> **Excerpted data**
#####

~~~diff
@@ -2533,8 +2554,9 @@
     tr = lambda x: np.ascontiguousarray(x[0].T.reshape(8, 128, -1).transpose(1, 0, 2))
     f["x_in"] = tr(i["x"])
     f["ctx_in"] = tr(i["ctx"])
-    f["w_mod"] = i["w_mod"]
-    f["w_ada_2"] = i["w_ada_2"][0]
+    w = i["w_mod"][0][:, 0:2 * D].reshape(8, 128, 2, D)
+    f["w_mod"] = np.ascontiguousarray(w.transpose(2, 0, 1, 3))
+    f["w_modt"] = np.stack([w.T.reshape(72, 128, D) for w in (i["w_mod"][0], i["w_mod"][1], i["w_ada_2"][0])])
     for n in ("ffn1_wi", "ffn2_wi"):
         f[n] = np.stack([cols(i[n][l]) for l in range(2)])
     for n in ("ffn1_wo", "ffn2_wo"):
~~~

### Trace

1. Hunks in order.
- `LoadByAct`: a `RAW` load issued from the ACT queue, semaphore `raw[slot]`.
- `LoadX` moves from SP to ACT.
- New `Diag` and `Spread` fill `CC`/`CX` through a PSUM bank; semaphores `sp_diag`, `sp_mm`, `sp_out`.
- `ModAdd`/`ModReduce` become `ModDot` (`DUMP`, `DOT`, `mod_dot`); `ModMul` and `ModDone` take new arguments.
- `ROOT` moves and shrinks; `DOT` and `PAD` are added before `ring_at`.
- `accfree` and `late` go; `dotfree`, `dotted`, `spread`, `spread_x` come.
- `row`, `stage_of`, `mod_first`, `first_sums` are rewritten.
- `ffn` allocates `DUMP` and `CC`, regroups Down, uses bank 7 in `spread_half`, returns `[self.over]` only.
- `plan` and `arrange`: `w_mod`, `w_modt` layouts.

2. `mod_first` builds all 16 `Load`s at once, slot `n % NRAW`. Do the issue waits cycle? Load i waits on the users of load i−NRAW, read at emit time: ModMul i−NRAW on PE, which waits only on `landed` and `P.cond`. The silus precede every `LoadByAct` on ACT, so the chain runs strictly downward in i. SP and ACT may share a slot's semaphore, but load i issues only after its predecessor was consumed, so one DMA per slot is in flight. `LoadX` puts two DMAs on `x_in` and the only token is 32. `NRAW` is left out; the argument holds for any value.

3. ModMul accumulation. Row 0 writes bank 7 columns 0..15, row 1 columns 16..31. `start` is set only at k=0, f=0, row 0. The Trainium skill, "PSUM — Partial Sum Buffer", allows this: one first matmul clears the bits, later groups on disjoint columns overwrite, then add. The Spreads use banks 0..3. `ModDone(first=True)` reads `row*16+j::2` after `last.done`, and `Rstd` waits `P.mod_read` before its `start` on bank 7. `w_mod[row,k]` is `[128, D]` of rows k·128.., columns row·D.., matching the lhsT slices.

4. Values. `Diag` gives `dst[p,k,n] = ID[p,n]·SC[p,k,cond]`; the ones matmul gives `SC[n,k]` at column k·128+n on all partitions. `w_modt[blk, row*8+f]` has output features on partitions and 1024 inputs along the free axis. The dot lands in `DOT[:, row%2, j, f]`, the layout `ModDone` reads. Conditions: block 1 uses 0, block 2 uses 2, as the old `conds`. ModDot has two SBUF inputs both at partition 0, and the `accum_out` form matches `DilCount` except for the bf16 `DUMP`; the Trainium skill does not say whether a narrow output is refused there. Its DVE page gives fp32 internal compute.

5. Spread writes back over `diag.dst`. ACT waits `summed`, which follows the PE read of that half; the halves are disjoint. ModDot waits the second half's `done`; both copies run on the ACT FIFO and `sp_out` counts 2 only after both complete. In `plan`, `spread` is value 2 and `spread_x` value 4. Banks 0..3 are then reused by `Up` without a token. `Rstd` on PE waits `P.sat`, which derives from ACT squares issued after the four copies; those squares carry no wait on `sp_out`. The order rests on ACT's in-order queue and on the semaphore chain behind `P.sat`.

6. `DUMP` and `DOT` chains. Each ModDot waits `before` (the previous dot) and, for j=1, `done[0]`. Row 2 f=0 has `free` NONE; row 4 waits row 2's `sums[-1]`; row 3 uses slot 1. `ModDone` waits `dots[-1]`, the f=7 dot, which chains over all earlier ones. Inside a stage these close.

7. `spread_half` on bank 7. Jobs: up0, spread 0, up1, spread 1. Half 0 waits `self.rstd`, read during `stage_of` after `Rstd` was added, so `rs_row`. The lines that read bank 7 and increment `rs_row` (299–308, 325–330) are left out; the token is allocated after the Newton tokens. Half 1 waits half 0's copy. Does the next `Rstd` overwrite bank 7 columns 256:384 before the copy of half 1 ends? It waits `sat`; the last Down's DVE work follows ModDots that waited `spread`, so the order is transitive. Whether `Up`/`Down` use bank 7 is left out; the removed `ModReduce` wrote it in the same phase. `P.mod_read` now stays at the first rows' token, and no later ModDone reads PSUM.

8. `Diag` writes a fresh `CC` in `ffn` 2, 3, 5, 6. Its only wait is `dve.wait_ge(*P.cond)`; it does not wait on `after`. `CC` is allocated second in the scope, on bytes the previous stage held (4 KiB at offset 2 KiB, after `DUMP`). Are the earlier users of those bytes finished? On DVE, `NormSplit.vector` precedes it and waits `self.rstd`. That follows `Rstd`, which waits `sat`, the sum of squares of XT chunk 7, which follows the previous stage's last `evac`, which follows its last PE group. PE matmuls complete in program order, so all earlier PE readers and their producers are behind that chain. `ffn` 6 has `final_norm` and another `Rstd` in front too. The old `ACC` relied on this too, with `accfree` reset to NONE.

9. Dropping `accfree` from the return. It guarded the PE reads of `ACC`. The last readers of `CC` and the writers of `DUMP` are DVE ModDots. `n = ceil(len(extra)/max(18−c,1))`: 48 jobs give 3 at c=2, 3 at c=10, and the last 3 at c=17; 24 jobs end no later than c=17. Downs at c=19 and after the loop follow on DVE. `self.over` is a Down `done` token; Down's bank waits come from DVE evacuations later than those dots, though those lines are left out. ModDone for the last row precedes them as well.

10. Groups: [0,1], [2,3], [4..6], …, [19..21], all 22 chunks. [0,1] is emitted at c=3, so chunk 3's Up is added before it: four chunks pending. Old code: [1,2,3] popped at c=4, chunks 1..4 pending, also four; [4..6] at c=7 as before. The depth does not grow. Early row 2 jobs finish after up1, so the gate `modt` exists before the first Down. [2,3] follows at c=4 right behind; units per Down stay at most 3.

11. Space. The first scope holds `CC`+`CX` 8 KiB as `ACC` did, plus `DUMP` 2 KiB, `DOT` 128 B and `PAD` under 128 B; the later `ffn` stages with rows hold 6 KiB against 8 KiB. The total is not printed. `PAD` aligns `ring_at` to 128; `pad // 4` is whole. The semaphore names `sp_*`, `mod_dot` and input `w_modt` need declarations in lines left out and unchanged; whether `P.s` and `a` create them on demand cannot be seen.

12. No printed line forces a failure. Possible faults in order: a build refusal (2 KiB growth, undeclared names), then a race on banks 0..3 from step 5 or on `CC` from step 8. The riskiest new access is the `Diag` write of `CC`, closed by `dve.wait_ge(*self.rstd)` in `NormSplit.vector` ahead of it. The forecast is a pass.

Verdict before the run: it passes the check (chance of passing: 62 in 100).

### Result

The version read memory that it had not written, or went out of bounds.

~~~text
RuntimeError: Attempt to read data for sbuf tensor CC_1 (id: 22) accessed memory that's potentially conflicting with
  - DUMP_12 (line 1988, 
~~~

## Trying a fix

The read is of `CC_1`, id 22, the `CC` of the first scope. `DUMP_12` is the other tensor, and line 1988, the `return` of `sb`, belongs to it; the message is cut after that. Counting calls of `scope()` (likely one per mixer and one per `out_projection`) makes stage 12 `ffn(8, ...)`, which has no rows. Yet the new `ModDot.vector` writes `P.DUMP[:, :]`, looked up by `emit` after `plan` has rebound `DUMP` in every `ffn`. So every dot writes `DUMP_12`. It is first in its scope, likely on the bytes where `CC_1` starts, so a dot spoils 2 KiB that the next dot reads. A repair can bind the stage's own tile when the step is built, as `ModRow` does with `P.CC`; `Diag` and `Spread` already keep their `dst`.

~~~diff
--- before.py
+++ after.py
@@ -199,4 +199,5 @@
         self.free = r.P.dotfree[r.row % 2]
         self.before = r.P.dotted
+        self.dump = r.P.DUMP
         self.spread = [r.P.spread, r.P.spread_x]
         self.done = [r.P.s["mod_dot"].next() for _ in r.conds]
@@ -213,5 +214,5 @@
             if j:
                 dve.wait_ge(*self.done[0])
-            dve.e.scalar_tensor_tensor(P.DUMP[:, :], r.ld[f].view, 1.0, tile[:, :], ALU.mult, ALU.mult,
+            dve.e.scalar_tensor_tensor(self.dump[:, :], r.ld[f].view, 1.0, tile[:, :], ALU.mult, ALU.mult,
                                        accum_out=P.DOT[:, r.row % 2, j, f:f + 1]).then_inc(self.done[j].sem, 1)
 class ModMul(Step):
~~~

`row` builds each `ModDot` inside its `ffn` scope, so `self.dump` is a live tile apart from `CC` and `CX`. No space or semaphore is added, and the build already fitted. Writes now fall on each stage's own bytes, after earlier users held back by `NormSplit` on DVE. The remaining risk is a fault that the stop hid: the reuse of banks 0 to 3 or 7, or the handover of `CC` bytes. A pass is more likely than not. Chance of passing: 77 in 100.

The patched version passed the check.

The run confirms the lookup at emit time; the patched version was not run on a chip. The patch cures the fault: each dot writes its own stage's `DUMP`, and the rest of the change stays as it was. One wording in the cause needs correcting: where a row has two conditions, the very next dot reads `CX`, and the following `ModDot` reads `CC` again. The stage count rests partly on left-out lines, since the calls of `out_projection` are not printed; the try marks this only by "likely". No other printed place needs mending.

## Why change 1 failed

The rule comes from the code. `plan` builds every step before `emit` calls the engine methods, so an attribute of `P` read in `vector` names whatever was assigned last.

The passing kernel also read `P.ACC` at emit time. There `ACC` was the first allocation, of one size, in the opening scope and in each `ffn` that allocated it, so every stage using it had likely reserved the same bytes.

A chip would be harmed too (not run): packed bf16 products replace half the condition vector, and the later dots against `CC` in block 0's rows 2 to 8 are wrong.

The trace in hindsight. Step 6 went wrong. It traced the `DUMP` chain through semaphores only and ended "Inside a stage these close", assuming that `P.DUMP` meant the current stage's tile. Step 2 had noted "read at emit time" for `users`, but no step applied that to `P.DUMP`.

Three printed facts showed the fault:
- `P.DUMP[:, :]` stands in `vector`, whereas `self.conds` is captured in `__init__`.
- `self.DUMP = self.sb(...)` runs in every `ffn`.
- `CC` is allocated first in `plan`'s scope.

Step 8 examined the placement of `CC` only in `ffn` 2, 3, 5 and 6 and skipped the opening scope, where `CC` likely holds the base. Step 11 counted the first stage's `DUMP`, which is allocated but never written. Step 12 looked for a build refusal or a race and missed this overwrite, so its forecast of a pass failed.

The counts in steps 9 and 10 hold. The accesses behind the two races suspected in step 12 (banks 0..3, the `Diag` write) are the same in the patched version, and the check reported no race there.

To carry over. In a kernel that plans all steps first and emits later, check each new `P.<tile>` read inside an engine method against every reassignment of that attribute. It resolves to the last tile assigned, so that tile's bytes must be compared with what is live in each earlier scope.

#####

> **About this exercise**
In how many lines of the listing does the word "moves" appear? Give the number by itself.

> **Response area**
2